--- Exercise input ---

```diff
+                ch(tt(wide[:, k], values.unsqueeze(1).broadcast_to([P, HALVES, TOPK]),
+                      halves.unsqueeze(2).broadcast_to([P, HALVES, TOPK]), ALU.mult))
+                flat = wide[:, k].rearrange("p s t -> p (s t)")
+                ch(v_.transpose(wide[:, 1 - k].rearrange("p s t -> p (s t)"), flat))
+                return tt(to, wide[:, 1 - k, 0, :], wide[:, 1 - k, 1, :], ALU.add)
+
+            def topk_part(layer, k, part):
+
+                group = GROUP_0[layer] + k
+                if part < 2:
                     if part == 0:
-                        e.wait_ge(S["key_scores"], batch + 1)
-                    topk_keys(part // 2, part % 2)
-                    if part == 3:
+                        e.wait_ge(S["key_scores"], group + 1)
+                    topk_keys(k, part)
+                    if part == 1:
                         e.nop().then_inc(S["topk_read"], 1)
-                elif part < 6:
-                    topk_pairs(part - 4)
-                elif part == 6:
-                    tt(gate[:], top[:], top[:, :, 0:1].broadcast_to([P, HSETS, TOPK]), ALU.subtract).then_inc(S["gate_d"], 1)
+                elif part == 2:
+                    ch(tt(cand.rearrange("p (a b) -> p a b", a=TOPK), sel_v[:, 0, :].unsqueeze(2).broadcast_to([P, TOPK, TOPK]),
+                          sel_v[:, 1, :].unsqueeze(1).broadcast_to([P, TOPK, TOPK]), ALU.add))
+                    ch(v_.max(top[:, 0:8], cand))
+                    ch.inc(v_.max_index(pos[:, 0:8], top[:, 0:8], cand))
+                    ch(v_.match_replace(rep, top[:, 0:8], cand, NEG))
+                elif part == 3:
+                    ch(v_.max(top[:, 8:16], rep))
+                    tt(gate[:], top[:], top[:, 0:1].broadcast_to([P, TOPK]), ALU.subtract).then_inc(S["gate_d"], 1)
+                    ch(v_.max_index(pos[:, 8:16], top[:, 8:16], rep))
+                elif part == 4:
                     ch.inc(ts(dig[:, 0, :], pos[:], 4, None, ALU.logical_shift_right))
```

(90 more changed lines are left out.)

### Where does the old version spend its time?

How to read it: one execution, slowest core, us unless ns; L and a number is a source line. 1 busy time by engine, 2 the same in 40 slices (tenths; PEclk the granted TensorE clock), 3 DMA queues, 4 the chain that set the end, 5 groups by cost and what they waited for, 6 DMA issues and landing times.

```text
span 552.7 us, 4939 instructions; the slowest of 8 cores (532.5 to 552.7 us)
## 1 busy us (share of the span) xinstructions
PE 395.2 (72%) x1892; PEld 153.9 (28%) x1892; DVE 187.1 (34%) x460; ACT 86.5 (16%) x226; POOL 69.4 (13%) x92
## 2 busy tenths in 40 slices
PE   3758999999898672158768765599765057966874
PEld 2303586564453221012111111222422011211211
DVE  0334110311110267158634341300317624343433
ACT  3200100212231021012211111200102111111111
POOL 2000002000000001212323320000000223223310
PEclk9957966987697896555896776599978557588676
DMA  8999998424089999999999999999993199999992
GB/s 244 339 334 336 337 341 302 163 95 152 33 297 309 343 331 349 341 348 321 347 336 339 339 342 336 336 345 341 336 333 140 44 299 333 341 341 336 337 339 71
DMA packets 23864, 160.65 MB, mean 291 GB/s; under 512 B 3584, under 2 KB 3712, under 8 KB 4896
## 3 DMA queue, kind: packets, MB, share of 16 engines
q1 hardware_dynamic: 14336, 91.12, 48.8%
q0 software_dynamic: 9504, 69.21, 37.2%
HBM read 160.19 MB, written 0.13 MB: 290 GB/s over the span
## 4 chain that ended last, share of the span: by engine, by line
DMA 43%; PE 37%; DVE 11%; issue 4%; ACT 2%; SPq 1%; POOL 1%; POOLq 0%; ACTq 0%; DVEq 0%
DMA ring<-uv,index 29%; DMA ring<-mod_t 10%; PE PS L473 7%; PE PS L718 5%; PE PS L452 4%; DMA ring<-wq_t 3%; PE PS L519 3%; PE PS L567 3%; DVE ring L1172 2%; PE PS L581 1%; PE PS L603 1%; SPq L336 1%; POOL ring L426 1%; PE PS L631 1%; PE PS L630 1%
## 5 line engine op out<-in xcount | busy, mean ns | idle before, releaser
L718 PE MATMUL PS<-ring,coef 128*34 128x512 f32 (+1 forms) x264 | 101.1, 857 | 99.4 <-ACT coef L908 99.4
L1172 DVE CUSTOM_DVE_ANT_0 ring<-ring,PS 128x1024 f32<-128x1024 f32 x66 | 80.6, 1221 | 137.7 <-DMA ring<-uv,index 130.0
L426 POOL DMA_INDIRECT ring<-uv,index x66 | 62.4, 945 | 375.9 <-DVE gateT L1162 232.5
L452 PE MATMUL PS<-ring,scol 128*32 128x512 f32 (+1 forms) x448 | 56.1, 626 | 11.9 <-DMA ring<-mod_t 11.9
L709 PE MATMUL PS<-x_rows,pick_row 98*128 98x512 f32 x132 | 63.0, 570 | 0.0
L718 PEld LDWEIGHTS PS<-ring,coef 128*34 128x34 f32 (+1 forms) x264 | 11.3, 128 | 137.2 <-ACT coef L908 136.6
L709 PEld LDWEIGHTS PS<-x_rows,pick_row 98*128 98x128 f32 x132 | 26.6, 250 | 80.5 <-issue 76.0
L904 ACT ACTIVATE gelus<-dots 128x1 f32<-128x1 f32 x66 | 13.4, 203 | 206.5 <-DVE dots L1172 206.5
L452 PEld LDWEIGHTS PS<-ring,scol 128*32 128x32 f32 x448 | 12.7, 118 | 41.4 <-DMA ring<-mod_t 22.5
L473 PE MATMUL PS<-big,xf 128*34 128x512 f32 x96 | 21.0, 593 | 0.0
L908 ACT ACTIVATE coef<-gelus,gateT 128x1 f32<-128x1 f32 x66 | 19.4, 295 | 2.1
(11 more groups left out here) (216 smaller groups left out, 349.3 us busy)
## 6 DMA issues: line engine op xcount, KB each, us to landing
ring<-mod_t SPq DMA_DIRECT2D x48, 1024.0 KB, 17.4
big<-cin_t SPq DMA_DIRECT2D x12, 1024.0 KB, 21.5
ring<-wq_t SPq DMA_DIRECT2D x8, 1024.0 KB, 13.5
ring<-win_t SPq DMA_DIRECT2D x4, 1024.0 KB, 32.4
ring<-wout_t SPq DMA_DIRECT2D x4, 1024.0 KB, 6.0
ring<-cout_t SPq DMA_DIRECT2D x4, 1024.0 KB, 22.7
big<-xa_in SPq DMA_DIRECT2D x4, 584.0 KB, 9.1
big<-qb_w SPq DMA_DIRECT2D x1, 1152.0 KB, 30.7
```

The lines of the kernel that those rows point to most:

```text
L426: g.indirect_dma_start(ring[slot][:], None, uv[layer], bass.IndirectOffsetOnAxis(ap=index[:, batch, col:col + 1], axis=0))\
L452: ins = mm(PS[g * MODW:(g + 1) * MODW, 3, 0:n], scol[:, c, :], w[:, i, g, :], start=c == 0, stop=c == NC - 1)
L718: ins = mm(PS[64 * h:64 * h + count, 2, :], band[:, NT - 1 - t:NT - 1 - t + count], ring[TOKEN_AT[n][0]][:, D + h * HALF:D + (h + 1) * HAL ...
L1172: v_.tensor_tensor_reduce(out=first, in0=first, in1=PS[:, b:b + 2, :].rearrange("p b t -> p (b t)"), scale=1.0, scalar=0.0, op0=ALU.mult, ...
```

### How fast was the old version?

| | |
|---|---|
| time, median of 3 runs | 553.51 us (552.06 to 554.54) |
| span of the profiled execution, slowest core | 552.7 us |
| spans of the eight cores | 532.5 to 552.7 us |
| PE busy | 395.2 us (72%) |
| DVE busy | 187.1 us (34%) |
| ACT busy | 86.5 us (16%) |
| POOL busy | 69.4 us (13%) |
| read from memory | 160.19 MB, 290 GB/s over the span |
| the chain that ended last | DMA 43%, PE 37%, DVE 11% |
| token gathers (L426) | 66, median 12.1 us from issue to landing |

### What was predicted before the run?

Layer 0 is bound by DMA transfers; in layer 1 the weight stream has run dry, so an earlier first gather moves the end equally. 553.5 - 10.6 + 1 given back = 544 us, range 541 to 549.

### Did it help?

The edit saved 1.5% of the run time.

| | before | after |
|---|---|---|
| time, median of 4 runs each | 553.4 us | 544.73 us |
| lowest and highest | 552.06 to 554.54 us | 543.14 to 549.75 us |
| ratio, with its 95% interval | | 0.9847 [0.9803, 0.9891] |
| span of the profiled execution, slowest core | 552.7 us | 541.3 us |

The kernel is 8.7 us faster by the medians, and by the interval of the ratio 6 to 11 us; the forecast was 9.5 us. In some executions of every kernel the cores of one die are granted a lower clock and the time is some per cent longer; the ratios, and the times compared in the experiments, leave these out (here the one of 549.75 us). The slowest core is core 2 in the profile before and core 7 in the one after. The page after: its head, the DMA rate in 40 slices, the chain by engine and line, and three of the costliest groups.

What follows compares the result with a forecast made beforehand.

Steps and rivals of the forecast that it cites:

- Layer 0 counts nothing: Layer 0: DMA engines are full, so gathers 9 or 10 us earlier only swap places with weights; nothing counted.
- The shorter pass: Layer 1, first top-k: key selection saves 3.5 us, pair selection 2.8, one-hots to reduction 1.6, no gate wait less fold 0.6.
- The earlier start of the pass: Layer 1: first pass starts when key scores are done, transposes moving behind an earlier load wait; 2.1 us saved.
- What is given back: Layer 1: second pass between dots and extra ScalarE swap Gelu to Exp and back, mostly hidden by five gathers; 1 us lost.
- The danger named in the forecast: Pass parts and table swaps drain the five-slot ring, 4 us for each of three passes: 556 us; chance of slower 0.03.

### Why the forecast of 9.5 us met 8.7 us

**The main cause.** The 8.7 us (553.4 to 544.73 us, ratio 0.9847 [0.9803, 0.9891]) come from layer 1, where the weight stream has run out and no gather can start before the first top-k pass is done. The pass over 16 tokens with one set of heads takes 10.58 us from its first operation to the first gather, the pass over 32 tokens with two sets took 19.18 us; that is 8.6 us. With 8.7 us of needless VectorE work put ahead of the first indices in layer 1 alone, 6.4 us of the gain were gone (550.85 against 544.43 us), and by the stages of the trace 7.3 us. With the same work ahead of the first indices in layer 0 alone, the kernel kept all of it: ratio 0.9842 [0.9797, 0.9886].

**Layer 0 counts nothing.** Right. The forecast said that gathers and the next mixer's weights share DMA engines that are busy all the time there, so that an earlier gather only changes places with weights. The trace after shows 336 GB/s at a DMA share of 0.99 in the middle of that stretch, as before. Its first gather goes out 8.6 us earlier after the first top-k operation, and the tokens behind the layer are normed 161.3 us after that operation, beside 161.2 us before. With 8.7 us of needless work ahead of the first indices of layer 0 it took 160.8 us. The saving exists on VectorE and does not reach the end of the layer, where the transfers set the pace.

---

• [What you will do] Within the listing above, locate the line containing "69.4 us (13%) |" and the line containing "### Did it help?". Reproduce those two lines and all lines between them exactly, with nothing added.

• [Response for this exercise]
| POOL busy | 69.4 us (13%) |
| read from memory | 160.19 MB, 290 GB/s over the span |
| the chain that ended last | DMA 43%, PE 37%, DVE 11% |
| token gathers (L426) | 66, median 12.1 us from issue to landing |

### What was predicted before the run?

Layer 0 is bound by DMA transfers; in layer 1 the weight stream has run dry, so an earlier first gather moves the end equally. 553.5 - 10.6 + 1 given back = 544 us, range 541 to 549.

### Did it help?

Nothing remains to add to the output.